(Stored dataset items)

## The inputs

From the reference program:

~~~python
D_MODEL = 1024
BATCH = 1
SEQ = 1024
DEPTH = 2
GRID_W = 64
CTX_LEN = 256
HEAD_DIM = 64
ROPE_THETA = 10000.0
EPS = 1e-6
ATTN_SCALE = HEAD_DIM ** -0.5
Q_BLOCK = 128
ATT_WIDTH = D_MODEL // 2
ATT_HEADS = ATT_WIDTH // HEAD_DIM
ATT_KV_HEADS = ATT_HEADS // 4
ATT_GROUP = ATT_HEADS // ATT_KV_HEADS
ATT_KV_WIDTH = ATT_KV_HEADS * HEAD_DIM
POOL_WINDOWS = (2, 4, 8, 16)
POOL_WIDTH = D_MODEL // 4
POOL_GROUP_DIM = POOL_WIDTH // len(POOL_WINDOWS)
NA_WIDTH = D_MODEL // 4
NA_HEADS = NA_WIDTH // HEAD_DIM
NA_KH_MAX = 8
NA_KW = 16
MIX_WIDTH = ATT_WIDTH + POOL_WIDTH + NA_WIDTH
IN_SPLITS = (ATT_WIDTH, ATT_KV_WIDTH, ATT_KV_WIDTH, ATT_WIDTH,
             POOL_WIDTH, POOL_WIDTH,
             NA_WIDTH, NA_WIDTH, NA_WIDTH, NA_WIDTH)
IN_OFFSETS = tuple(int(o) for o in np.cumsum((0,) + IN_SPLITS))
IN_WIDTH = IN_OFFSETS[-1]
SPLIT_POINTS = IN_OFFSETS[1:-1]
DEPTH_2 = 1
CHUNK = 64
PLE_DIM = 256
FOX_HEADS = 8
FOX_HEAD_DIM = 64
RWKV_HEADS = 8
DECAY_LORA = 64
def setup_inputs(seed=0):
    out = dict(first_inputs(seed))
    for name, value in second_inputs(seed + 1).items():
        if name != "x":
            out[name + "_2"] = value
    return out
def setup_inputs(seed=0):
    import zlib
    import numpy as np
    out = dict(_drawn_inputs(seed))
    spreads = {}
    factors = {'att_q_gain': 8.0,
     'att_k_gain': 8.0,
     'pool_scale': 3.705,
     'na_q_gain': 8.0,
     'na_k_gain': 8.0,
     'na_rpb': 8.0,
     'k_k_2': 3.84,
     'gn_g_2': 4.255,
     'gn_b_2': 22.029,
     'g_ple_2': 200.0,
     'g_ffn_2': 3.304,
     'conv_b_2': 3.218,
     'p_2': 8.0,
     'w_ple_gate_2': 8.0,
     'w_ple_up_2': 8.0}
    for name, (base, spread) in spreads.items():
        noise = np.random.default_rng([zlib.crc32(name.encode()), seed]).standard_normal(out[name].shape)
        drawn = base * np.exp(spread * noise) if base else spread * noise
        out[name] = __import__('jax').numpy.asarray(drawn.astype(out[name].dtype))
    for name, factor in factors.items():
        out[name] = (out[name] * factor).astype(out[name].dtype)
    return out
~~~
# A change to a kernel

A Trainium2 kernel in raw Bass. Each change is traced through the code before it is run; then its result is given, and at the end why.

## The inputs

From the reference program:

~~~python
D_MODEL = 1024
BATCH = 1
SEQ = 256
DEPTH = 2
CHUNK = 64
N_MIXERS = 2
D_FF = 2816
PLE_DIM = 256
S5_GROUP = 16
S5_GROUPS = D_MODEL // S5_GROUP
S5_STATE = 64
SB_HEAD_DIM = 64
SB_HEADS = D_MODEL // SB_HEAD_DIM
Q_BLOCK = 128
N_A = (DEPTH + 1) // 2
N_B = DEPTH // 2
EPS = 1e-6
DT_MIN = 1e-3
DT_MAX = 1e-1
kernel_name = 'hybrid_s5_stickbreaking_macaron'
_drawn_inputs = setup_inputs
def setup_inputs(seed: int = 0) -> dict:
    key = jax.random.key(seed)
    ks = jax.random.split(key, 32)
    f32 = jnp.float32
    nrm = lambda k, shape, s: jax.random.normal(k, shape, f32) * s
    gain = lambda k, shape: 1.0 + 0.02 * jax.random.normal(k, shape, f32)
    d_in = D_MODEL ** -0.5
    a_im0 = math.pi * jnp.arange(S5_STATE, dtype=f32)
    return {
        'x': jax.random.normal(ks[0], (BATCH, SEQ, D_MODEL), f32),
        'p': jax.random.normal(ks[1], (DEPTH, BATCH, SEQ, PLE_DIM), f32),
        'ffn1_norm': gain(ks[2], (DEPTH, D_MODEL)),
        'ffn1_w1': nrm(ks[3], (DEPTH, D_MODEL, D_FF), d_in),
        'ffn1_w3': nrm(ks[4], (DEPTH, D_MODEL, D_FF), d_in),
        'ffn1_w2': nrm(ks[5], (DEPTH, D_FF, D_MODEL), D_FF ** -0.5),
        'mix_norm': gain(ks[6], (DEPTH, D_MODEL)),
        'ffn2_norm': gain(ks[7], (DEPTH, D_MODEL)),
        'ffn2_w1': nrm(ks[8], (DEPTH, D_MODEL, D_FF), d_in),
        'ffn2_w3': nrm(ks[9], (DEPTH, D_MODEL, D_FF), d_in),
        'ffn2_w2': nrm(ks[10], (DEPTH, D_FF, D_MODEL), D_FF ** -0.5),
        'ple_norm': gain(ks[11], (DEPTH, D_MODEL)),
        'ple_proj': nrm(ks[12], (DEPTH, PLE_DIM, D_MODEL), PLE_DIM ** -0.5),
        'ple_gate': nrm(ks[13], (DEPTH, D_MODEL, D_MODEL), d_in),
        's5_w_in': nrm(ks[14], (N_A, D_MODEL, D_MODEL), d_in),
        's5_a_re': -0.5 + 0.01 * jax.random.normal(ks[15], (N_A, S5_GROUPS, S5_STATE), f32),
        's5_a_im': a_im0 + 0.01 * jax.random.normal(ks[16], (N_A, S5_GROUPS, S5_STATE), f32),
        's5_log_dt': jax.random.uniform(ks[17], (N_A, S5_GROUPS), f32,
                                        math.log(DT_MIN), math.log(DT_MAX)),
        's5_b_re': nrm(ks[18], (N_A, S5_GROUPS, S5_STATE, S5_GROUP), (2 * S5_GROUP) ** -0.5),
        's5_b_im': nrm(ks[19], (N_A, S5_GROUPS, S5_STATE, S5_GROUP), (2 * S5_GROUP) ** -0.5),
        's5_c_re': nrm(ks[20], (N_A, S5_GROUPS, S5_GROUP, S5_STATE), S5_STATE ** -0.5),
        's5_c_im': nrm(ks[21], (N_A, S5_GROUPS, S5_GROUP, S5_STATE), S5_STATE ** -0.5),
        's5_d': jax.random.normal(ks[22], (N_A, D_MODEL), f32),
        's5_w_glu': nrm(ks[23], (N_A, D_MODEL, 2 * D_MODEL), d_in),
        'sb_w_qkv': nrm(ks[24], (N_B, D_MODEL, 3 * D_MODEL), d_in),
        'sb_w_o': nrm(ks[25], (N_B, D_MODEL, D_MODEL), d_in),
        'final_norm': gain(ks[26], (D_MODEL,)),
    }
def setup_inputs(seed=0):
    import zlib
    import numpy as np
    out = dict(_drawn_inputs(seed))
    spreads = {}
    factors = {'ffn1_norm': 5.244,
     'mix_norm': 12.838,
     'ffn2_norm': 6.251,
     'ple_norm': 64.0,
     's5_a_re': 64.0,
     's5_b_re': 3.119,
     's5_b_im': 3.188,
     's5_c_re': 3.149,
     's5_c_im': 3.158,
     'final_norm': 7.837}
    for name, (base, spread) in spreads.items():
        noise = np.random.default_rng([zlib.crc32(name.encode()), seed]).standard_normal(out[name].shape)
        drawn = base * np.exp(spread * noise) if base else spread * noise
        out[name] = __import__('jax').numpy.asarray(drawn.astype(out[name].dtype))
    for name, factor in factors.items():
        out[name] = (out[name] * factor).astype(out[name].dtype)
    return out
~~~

#### EXERCISE DIRECTIONS
Set the lines down exactly, from the first line of the records to the line where "ATT_KV_WIDTH = ATT_KV_HEADS * HEAD_DIM" appears, with both ends kept.

#### OUTPUT OF THE EXERCISE
## The inputs

From the reference program:

~~~python
D_MODEL = 1024
BATCH = 1
SEQ = 1024
DEPTH = 2
GRID_W = 64
CTX_LEN = 256
HEAD_DIM = 64
ROPE_THETA = 10000.0
EPS = 1e-6
ATTN_SCALE = HEAD_DIM ** -0.5
Q_BLOCK = 128
ATT_WIDTH = D_MODEL // 2
ATT_HEADS = ATT_WIDTH // HEAD_DIM
ATT_KV_HEADS = ATT_HEADS // 4
ATT_GROUP = ATT_HEADS // ATT_KV_HEADS
ATT_KV_WIDTH = ATT_KV_HEADS * HEAD_DIM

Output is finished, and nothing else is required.